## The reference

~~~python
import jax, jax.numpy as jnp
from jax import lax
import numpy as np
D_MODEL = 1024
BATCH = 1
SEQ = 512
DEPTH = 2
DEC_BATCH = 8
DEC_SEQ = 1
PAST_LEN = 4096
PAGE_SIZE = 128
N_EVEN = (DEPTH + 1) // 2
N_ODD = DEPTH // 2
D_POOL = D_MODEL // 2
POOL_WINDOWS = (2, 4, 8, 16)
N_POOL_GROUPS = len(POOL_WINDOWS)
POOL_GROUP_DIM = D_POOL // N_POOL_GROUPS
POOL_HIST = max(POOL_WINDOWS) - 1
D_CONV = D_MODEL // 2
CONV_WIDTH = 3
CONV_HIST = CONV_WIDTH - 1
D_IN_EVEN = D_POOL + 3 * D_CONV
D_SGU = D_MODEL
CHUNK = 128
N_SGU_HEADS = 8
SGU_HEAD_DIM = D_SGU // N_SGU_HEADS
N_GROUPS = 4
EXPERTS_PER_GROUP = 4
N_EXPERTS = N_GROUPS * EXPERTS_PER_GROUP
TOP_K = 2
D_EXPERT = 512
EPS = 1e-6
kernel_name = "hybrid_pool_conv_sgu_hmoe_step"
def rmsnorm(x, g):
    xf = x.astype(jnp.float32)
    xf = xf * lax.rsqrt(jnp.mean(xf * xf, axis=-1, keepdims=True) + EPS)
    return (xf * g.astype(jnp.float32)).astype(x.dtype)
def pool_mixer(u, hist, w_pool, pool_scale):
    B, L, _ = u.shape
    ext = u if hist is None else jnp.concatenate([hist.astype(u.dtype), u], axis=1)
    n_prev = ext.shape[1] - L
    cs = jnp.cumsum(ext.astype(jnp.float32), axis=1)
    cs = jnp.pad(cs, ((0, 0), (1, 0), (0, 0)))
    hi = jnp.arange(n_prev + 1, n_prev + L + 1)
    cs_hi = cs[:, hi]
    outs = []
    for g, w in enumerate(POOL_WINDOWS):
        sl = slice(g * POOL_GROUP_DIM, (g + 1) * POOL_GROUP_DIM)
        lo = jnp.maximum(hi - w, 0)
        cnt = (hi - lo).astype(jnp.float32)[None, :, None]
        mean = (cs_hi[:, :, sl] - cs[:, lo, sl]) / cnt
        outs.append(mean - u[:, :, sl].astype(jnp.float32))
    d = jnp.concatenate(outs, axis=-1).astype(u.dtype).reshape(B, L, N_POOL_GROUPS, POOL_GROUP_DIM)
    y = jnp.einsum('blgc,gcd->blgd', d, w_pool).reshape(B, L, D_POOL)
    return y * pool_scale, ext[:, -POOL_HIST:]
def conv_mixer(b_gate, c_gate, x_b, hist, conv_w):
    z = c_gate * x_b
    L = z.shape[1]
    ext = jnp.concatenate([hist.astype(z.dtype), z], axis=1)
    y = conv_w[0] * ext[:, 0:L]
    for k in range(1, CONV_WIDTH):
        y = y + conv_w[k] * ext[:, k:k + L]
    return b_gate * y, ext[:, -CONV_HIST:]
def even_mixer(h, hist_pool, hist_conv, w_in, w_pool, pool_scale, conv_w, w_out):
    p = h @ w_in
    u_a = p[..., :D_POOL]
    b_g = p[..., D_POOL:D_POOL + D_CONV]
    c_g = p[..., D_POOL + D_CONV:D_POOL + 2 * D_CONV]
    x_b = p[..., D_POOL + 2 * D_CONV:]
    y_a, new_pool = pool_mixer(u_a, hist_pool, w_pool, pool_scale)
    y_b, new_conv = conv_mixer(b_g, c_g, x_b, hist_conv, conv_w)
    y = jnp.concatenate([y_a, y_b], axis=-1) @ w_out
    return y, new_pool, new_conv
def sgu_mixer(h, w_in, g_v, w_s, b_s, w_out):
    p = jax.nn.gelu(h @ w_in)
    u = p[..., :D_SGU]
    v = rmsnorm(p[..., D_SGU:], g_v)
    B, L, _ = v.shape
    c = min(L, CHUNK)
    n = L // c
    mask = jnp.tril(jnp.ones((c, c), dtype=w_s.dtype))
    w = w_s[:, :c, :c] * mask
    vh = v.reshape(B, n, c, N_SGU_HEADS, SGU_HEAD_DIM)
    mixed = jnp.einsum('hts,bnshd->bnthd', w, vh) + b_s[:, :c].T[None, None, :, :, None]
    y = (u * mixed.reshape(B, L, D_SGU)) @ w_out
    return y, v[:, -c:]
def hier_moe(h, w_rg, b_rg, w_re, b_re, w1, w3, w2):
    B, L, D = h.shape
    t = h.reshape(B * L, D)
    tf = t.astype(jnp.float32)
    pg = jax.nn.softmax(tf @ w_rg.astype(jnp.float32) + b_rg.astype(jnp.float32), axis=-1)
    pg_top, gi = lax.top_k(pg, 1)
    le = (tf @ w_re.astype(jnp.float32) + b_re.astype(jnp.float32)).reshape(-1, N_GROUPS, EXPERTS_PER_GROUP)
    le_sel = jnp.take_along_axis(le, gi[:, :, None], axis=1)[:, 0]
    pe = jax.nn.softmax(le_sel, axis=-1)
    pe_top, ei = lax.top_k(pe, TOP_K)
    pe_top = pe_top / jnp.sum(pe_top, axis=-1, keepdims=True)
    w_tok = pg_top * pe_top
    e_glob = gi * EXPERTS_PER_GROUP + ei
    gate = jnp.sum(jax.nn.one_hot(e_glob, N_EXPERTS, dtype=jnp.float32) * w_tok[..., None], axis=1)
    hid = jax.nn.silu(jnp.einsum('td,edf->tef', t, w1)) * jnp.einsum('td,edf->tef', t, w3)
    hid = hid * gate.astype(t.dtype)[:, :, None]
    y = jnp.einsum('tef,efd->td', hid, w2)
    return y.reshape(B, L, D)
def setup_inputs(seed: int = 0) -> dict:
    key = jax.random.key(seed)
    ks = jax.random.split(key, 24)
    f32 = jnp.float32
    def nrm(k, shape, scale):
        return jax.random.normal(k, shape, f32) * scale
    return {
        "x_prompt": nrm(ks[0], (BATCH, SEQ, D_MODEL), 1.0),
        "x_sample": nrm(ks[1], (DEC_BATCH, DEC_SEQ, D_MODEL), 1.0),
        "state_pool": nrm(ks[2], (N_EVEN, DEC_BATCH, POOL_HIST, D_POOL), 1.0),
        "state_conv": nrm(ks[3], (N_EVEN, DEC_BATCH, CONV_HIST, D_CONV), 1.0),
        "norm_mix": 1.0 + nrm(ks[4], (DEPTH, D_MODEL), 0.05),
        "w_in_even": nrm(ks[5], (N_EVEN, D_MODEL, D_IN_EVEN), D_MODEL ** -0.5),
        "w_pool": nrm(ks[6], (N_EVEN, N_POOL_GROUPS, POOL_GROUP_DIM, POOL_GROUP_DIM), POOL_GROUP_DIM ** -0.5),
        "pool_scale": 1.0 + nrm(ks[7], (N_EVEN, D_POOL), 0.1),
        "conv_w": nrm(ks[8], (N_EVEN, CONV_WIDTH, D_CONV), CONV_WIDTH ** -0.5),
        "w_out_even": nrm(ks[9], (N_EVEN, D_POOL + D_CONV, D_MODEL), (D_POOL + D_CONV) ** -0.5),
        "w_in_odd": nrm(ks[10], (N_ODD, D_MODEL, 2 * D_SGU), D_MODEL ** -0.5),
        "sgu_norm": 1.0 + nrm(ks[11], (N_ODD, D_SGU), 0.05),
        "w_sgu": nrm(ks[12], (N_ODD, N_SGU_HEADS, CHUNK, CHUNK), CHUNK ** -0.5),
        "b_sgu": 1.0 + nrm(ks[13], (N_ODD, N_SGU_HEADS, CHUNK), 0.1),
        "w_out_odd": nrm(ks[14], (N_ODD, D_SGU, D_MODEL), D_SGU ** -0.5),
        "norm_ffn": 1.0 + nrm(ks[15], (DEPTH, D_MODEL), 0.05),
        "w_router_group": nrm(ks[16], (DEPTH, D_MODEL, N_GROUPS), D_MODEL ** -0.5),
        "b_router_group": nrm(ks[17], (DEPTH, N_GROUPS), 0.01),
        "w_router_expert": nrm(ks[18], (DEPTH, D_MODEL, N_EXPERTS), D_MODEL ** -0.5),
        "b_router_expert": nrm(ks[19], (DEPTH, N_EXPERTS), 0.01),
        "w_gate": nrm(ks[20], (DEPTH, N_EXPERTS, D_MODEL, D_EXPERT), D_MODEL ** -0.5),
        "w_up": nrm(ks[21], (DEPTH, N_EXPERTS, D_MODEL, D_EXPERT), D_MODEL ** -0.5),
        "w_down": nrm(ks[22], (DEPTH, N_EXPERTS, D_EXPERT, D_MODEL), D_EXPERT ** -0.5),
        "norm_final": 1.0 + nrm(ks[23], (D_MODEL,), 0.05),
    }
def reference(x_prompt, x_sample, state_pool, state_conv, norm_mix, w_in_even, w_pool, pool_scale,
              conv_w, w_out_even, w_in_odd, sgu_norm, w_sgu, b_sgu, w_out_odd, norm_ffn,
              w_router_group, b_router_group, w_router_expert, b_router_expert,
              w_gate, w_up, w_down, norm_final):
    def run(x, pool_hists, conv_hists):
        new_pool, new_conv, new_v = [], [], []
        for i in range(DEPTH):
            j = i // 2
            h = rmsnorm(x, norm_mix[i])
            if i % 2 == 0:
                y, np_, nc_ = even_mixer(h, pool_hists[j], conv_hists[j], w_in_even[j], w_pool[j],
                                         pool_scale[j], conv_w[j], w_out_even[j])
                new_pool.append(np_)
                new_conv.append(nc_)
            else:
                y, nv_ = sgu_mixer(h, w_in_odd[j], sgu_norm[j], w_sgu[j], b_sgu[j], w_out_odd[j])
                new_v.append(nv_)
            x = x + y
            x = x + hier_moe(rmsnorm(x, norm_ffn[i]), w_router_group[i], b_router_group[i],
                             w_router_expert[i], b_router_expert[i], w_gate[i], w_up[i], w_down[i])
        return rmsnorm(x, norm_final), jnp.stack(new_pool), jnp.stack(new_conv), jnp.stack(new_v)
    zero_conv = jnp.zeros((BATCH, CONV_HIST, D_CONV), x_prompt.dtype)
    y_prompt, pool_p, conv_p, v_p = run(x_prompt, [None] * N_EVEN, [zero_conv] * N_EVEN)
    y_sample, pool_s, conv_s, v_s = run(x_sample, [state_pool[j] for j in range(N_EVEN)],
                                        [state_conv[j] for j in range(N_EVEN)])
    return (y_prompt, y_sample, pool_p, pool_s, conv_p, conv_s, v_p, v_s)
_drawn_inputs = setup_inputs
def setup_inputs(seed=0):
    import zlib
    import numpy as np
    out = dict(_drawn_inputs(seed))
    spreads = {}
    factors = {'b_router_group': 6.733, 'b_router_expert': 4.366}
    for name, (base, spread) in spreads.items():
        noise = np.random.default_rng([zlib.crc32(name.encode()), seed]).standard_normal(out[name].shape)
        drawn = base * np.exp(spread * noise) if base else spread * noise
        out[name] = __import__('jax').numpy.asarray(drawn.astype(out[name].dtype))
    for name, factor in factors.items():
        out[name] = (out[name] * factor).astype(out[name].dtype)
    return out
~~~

*Required action:* Retype the records above, but only those lines that fall between the line containing "y = y + conv_w[k] * ext[:, k:k + L]" and the line containing "pg = jax.nn.softmax(tf", with both of those lines included, exactly as written.

*Exercise solution:*
        y = y + conv_w[k] * ext[:, k:k + L]
    return b_gate * y, ext[:, -CONV_HIST:]
def even_mixer(h, hist_pool, hist_conv, w_in, w_pool, pool_scale, conv_w, w_out):
    p = h @ w_in
    u_a = p[..., :D_POOL]
    b_g = p[..., D_POOL:D_POOL + D_CONV]
    c_g = p[..., D_POOL + D_CONV:D_POOL + 2 * D_CONV]
    x_b = p[..., D_POOL + 2 * D_CONV:]
    y_a, new_pool = pool_mixer(u_a, hist_pool, w_pool, pool_scale)
    y_b, new_conv = conv_mixer(b_g, c_g, x_b, hist_conv, conv_w)
    y = jnp.concatenate([y_a, y_b], axis=-1) @ w_out
    return y, new_pool, new_conv
def sgu_mixer(h, w_in, g_v, w_s, b_s, w_out):
    p = jax.nn.gelu(h @ w_in)
    u = p[..., :D_SGU]
    v = rmsnorm(p[..., D_SGU:], g_v)
    B, L, _ = v.shape
    c = min(L, CHUNK)
    n = L // c
    mask = jnp.tril(jnp.ones((c, c), dtype=w_s.dtype))
    w = w_s[:, :c, :c] * mask
    vh = v.reshape(B, n, c, N_SGU_HEADS, SGU_HEAD_DIM)
    mixed = jnp.einsum('hts,bnshd->bnthd', w, vh) + b_s[:, :c].T[None, None, :, :, None]
    y = (u * mixed.reshape(B, L, D_SGU)) @ w_out
    return y, v[:, -c:]
def hier_moe(h, w_rg, b_rg, w_re, b_re, w1, w3, w2):
    B, L, D = h.shape
    t = h.reshape(B * L, D)
    tf = t.astype(jnp.float32)
    pg = jax.nn.softmax(tf @ w_rg.astype(jnp.float32) + b_rg.astype(jnp.float32), axis=-1)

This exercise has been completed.